Records shown:
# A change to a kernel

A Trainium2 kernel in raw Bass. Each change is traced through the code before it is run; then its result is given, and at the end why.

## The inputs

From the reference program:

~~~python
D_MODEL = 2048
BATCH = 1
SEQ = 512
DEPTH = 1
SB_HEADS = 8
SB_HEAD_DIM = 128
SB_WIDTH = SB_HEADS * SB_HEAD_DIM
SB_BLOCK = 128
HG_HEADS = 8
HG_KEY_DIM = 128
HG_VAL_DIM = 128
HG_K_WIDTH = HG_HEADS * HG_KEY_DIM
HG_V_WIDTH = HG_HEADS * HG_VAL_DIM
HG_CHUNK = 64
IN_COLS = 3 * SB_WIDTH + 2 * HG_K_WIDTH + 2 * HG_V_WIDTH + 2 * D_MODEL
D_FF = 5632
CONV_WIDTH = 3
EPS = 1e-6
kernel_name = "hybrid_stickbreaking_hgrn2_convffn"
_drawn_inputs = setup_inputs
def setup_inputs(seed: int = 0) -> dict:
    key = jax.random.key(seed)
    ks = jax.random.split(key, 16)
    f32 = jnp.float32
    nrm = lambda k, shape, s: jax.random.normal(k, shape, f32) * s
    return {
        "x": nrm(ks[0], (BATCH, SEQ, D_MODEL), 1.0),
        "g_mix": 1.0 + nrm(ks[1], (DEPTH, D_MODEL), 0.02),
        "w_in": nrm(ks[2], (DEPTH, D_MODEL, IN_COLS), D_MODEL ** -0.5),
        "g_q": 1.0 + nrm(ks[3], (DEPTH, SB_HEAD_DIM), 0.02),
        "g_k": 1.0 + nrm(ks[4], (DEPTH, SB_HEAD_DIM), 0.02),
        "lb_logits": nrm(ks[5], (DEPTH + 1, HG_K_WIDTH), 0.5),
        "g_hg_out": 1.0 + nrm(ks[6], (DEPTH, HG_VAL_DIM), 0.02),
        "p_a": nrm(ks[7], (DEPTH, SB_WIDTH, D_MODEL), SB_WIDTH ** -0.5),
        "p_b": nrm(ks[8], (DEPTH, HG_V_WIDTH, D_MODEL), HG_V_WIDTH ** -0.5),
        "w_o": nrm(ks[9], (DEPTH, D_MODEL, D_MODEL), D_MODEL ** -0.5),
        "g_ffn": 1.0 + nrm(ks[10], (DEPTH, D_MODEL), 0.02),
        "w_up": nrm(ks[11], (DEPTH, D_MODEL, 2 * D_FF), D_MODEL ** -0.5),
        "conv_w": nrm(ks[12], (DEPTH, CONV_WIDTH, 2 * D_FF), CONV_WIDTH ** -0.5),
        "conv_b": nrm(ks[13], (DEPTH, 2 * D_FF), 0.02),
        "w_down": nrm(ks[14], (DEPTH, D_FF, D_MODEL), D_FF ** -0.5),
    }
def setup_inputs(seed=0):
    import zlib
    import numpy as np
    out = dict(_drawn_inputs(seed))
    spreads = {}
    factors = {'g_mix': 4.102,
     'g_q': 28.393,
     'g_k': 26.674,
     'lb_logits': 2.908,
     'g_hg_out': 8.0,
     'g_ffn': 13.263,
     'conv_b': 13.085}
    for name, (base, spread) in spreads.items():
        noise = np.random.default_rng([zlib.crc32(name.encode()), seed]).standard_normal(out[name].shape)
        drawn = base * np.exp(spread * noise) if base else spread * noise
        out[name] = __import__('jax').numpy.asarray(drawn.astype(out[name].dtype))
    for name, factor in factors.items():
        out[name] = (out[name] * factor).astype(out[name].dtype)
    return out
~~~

What to produce:
So that nothing differs from the original, transcribe all of the records above.

Exercise answer:
# A change to a kernel

A Trainium2 kernel in raw Bass. Each change is traced through the code before it is run; then its result is given, and at the end why.

## The inputs

From the reference program:

~~~python
D_MODEL = 2048
BATCH = 1
SEQ = 512
DEPTH = 1
SB_HEADS = 8
SB_HEAD_DIM = 128
SB_WIDTH = SB_HEADS * SB_HEAD_DIM
SB_BLOCK = 128
HG_HEADS = 8
HG_KEY_DIM = 128
HG_VAL_DIM = 128
HG_K_WIDTH = HG_HEADS * HG_KEY_DIM
HG_V_WIDTH = HG_HEADS * HG_VAL_DIM
HG_CHUNK = 64
IN_COLS = 3 * SB_WIDTH + 2 * HG_K_WIDTH + 2 * HG_V_WIDTH + 2 * D_MODEL
D_FF = 5632
CONV_WIDTH = 3
EPS = 1e-6
kernel_name = "hybrid_stickbreaking_hgrn2_convffn"
_drawn_inputs = setup_inputs
def setup_inputs(seed: int = 0) -> dict:
    key = jax.random.key(seed)
    ks = jax.random.split(key, 16)
    f32 = jnp.float32
    nrm = lambda k, shape, s: jax.random.normal(k, shape, f32) * s
    return {
        "x": nrm(ks[0], (BATCH, SEQ, D_MODEL), 1.0),
        "g_mix": 1.0 + nrm(ks[1], (DEPTH, D_MODEL), 0.02),
        "w_in": nrm(ks[2], (DEPTH, D_MODEL, IN_COLS), D_MODEL ** -0.5),
        "g_q": 1.0 + nrm(ks[3], (DEPTH, SB_HEAD_DIM), 0.02),
        "g_k": 1.0 + nrm(ks[4], (DEPTH, SB_HEAD_DIM), 0.02),
        "lb_logits": nrm(ks[5], (DEPTH + 1, HG_K_WIDTH), 0.5),
        "g_hg_out": 1.0 + nrm(ks[6], (DEPTH, HG_VAL_DIM), 0.02),
        "p_a": nrm(ks[7], (DEPTH, SB_WIDTH, D_MODEL), SB_WIDTH ** -0.5),
        "p_b": nrm(ks[8], (DEPTH, HG_V_WIDTH, D_MODEL), HG_V_WIDTH ** -0.5),
        "w_o": nrm(ks[9], (DEPTH, D_MODEL, D_MODEL), D_MODEL ** -0.5),
        "g_ffn": 1.0 + nrm(ks[10], (DEPTH, D_MODEL), 0.02),
        "w_up": nrm(ks[11], (DEPTH, D_MODEL, 2 * D_FF), D_MODEL ** -0.5),
        "conv_w": nrm(ks[12], (DEPTH, CONV_WIDTH, 2 * D_FF), CONV_WIDTH ** -0.5),
        "conv_b": nrm(ks[13], (DEPTH, 2 * D_FF), 0.02),
        "w_down": nrm(ks[14], (DEPTH, D_FF, D_MODEL), D_FF ** -0.5),
    }
def setup_inputs(seed=0):
    import zlib
    import numpy as np
    out = dict(_drawn_inputs(seed))
    spreads = {}
    factors = {'g_mix': 4.102,
     'g_q': 28.393,
     'g_k': 26.674,
     'lb_logits': 2.908,
     'g_hg_out': 8.0,
     'g_ffn': 13.263,
     'conv_b': 13.085}
    for name, (base, spread) in spreads.items():
        noise = np.random.default_rng([zlib.crc32(name.encode()), seed]).standard_normal(out[name].shape)
        drawn = base * np.exp(spread * noise) if base else spread * noise
        out[name] = __import__('jax').numpy.asarray(drawn.astype(out[name].dtype))
    for name, factor in factors.items():
        out[name] = (out[name] * factor).astype(out[name].dtype)
    return out
~~~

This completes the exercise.